PROBLEM:
In the listing that follows, copy out each line that includes the word "written".
INFORMATION GIVEN START
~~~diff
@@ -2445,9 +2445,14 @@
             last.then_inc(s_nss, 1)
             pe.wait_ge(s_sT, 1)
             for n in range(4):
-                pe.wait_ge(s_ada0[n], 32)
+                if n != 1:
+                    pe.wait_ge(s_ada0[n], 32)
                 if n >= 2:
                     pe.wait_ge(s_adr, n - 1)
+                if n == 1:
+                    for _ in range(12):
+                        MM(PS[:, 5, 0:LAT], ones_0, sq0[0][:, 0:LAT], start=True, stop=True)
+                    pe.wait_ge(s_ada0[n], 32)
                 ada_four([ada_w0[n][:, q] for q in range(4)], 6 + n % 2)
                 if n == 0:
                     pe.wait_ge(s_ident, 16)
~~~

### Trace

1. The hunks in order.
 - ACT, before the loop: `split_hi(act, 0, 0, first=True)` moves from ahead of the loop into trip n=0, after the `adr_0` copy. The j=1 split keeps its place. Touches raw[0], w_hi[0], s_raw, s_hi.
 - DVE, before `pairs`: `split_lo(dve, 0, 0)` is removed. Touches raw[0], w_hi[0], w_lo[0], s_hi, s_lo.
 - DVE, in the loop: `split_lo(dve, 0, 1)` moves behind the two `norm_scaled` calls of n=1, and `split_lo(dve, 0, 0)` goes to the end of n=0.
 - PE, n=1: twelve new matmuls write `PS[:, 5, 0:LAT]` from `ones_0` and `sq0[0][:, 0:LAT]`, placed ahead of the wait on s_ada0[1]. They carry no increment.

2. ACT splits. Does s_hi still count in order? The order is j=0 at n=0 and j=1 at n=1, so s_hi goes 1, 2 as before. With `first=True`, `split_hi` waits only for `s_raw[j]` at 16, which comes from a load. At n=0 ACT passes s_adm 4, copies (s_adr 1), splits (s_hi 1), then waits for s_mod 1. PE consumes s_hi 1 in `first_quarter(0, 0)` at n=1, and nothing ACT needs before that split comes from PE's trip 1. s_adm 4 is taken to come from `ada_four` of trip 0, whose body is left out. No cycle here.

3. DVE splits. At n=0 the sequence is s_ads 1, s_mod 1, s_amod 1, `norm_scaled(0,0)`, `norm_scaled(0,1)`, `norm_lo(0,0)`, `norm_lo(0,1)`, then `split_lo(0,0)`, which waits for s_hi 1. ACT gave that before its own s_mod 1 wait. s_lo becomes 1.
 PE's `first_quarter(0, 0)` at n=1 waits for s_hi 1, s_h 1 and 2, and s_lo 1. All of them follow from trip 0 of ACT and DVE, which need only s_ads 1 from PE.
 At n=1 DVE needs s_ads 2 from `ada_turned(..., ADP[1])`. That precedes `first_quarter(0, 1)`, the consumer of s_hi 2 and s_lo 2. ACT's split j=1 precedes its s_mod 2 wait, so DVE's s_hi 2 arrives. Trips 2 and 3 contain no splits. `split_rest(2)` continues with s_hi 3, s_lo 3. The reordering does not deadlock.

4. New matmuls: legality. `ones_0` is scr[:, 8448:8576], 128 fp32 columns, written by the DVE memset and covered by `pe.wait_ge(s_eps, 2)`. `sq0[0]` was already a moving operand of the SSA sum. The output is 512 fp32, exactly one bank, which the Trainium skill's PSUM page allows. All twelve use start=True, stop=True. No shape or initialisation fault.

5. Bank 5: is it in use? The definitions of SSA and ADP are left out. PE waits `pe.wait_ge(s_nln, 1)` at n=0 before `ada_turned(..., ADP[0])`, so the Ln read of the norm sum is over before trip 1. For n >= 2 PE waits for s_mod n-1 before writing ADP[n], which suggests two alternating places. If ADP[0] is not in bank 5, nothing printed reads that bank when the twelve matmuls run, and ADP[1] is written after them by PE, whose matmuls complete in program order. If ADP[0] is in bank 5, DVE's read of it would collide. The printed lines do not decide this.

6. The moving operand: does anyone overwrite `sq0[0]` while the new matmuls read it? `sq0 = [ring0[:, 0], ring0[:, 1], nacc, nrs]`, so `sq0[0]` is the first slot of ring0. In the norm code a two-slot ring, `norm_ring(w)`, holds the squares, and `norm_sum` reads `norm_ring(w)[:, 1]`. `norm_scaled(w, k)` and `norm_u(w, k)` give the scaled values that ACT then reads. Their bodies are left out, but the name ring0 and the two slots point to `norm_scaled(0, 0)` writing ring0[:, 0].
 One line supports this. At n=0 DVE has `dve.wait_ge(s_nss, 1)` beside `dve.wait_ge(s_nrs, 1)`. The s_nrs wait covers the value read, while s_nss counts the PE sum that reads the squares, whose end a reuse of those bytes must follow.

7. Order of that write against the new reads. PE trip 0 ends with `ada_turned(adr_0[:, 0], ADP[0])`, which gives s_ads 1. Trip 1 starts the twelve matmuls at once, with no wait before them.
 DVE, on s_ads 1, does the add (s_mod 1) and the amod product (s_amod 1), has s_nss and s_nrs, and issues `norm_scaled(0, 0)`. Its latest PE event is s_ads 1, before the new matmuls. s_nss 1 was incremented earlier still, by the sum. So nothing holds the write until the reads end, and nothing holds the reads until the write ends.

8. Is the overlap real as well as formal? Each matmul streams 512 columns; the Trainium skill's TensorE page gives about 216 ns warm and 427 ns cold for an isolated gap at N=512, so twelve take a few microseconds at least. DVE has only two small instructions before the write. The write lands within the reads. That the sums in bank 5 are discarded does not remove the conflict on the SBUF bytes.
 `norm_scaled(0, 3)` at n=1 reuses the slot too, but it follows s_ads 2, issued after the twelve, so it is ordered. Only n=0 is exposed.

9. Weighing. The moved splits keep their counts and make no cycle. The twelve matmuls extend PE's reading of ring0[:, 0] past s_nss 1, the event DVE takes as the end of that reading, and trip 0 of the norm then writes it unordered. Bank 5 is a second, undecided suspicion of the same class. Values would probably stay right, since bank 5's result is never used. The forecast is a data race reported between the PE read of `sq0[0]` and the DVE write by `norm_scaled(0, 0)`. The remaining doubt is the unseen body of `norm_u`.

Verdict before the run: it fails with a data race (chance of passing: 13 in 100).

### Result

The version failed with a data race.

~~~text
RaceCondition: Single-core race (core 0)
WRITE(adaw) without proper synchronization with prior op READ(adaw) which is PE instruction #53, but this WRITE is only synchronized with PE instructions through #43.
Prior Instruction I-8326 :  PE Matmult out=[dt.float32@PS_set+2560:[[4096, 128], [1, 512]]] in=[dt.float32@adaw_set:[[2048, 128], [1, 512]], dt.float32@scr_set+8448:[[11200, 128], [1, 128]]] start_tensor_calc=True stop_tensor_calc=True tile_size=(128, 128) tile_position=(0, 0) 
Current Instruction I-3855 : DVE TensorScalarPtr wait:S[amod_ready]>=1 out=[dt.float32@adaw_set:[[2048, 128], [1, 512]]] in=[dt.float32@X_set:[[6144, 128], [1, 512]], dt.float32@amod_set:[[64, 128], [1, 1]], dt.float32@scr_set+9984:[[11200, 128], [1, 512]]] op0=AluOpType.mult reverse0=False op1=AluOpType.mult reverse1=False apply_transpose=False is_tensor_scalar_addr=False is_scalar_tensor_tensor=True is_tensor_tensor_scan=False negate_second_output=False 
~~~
INFORMATION GIVEN END
YOUR SOLUTION:
4. New matmuls: legality. `ones_0` is scr[:, 8448:8576], 128 fp32 columns, written by the DVE memset and covered by `pe.wait_ge(s_eps, 2)`. `sq0[0]` was already a moving operand of the SSA sum. The output is 512 fp32, exactly one bank, which the Trainium skill's PSUM page allows. All twelve use start=True, stop=True. No shape or initialisation fault.
5. Bank 5: is it in use? The definitions of SSA and ADP are left out. PE waits `pe.wait_ge(s_nln, 1)` at n=0 before `ada_turned(..., ADP[0])`, so the Ln read of the norm sum is over before trip 1. For n >= 2 PE waits for s_mod n-1 before writing ADP[n], which suggests two alternating places. If ADP[0] is not in bank 5, nothing printed reads that bank when the twelve matmuls run, and ADP[1] is written after them by PE, whose matmuls complete in program order. If ADP[0] is in bank 5, DVE's read of it would collide. The printed lines do not decide this.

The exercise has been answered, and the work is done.